[[ Given information, beginning ]]
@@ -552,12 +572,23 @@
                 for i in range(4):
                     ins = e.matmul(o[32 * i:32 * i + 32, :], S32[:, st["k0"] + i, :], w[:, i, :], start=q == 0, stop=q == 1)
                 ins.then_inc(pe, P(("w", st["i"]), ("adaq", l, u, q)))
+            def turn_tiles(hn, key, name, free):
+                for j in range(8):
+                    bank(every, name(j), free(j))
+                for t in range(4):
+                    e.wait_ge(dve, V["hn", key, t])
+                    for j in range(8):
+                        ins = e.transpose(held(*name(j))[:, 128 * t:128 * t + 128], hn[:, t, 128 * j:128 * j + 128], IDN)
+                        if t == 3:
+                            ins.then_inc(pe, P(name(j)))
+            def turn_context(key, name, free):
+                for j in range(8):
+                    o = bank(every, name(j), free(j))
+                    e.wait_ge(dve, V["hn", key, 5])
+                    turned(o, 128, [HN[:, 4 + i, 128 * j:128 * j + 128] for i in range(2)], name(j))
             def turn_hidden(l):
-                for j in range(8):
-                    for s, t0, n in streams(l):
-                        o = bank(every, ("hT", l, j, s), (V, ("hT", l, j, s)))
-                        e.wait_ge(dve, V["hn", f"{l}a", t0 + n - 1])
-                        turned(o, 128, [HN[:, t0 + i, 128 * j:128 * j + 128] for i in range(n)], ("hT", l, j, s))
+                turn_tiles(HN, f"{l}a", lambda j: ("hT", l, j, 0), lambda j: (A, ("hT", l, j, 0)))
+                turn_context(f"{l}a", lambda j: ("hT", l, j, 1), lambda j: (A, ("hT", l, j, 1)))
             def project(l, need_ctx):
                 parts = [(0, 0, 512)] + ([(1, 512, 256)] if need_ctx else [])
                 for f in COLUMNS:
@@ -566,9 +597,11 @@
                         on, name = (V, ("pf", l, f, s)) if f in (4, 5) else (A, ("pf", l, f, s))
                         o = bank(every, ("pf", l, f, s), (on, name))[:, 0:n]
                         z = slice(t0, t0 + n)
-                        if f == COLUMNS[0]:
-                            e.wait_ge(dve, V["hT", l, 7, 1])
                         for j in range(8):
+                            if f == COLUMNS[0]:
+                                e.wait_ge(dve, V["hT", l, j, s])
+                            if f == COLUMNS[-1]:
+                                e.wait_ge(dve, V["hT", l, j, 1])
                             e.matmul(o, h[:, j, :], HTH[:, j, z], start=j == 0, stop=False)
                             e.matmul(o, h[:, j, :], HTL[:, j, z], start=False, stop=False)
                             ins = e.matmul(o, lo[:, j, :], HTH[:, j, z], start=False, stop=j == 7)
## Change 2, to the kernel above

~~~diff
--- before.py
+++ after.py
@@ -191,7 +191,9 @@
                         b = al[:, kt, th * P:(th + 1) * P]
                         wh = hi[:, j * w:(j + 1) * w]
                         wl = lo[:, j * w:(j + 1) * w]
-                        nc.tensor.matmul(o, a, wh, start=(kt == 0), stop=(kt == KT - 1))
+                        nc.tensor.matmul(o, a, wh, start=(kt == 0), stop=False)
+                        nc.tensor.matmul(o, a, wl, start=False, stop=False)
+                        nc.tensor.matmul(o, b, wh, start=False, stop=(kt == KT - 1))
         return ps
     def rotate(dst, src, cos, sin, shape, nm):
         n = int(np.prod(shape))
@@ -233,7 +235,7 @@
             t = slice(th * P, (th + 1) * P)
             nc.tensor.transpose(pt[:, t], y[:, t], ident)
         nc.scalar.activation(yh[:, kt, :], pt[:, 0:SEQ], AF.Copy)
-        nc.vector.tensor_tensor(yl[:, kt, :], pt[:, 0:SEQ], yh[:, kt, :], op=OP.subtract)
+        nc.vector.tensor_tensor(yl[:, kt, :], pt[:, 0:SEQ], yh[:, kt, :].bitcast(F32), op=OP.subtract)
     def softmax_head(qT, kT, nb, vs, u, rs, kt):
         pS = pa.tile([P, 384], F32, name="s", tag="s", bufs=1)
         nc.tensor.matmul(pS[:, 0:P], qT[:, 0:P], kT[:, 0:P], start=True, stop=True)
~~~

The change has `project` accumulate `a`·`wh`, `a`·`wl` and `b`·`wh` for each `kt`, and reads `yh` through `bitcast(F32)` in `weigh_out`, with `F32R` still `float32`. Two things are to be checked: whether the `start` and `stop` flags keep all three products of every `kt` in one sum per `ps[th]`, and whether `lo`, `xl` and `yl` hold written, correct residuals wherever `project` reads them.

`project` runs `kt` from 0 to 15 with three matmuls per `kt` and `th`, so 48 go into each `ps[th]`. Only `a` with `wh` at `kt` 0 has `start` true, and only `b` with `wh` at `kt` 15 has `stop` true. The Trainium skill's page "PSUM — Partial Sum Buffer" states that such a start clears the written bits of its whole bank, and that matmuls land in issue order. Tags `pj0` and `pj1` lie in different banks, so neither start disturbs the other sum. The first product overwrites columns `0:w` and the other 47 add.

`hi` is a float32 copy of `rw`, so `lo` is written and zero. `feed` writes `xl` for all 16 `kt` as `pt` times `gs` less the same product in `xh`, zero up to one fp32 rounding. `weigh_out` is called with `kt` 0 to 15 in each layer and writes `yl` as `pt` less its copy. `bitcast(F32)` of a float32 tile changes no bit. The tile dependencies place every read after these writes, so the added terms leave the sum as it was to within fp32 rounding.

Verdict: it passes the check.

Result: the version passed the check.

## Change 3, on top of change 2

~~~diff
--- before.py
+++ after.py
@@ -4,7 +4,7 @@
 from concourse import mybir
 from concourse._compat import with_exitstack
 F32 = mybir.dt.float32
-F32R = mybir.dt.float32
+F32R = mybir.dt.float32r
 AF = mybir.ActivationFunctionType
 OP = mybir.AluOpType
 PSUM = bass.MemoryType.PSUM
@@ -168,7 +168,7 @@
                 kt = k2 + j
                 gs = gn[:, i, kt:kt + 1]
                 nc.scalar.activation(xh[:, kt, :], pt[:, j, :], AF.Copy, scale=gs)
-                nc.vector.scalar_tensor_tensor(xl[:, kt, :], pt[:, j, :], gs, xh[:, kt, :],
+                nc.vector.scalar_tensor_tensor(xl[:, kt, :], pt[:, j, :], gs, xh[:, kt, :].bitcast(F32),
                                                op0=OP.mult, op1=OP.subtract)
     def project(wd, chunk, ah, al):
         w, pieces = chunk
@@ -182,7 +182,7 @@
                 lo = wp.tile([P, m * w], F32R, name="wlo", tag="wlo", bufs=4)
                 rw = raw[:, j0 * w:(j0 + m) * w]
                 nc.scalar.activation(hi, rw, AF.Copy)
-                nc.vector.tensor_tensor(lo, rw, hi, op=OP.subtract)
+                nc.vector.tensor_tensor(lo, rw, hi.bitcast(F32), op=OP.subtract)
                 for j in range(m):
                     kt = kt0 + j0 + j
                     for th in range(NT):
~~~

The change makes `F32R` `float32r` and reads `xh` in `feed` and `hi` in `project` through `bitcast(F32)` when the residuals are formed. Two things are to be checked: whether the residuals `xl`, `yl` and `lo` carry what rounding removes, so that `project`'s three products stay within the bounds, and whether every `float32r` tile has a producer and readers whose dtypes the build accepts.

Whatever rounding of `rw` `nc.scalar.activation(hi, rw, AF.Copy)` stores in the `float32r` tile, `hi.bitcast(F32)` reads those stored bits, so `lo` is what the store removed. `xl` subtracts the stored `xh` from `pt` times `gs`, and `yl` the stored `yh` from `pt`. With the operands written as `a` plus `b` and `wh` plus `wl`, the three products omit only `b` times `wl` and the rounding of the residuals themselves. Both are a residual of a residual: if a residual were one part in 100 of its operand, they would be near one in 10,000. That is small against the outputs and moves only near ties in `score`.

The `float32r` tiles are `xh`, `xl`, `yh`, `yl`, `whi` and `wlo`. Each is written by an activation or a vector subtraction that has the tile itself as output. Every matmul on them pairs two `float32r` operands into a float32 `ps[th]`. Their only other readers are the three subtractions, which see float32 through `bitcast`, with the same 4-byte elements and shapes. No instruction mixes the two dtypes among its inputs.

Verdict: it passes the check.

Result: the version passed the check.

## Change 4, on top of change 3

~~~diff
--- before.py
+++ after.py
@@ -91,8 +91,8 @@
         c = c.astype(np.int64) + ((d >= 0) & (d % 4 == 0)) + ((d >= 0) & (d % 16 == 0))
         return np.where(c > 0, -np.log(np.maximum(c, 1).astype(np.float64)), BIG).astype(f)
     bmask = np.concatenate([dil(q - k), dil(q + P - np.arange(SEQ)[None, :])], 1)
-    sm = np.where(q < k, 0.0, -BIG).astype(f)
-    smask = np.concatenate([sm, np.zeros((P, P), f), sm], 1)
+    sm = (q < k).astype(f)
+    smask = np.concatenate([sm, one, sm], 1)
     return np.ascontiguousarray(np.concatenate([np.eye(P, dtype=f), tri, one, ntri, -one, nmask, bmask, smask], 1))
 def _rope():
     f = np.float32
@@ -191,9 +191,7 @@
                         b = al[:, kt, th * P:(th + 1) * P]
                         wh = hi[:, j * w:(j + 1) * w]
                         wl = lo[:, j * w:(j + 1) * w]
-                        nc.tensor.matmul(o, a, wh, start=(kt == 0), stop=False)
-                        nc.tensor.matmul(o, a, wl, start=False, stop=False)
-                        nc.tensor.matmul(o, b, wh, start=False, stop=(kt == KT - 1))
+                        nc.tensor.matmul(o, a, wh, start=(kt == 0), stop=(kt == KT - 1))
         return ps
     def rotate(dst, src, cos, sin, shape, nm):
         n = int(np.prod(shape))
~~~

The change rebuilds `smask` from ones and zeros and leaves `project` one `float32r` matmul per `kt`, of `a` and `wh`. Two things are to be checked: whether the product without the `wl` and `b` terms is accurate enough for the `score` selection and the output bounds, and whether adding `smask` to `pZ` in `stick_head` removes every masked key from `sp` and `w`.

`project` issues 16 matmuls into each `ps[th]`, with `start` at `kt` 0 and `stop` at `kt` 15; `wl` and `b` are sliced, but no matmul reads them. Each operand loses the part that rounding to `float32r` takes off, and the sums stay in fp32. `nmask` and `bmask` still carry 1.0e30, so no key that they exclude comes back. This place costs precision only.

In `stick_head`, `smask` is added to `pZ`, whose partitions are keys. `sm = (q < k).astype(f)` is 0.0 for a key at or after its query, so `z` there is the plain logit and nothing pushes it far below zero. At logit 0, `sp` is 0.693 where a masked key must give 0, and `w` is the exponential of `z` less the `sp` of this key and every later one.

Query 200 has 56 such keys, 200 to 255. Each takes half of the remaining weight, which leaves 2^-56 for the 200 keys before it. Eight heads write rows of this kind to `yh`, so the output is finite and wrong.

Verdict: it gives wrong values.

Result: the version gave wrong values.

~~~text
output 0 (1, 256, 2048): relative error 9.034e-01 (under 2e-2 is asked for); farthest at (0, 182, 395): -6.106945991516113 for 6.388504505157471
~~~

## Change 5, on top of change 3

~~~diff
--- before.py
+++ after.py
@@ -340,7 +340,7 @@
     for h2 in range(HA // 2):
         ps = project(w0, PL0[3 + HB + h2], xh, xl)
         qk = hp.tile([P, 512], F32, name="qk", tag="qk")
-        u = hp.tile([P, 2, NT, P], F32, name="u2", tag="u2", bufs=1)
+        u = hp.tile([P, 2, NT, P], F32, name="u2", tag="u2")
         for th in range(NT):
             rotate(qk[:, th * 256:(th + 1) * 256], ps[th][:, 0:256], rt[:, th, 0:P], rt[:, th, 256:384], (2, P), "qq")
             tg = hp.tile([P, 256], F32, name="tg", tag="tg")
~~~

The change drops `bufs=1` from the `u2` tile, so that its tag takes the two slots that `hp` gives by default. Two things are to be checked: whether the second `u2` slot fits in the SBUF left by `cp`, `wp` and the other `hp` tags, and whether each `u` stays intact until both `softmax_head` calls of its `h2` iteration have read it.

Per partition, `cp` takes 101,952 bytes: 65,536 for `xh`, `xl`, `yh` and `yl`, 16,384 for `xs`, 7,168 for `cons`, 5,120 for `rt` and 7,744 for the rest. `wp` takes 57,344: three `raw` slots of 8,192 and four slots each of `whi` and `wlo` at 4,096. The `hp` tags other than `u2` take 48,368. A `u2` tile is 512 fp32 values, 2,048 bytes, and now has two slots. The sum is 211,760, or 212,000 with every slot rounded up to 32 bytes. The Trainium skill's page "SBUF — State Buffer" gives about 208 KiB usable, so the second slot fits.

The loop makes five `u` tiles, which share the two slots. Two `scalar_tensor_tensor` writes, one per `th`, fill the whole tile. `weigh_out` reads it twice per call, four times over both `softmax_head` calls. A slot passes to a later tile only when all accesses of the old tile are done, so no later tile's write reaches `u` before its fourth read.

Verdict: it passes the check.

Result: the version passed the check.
[[ Given information, end ]]
## Exercise:
Return each line of the material in which the string "PSUM" can be found.

## Response box:
`project` runs `kt` from 0 to 15 with three matmuls per `kt` and `th`, so 48 go into each `ps[th]`. Only `a` with `wh` at `kt` 0 has `start` true, and only `b` with `wh` at `kt` 15 has `stop` true. The Trainium skill's page "PSUM — Partial Sum Buffer" states that such a start clears the written bits of its whole bank, and that matmuls land in issue order. Tags `pj0` and `pj1` lie in different banks, so neither start disturbs the other sum. The first product overwrites columns `0:w` and the other 47 add.
 PSUM = bass.MemoryType.PSUM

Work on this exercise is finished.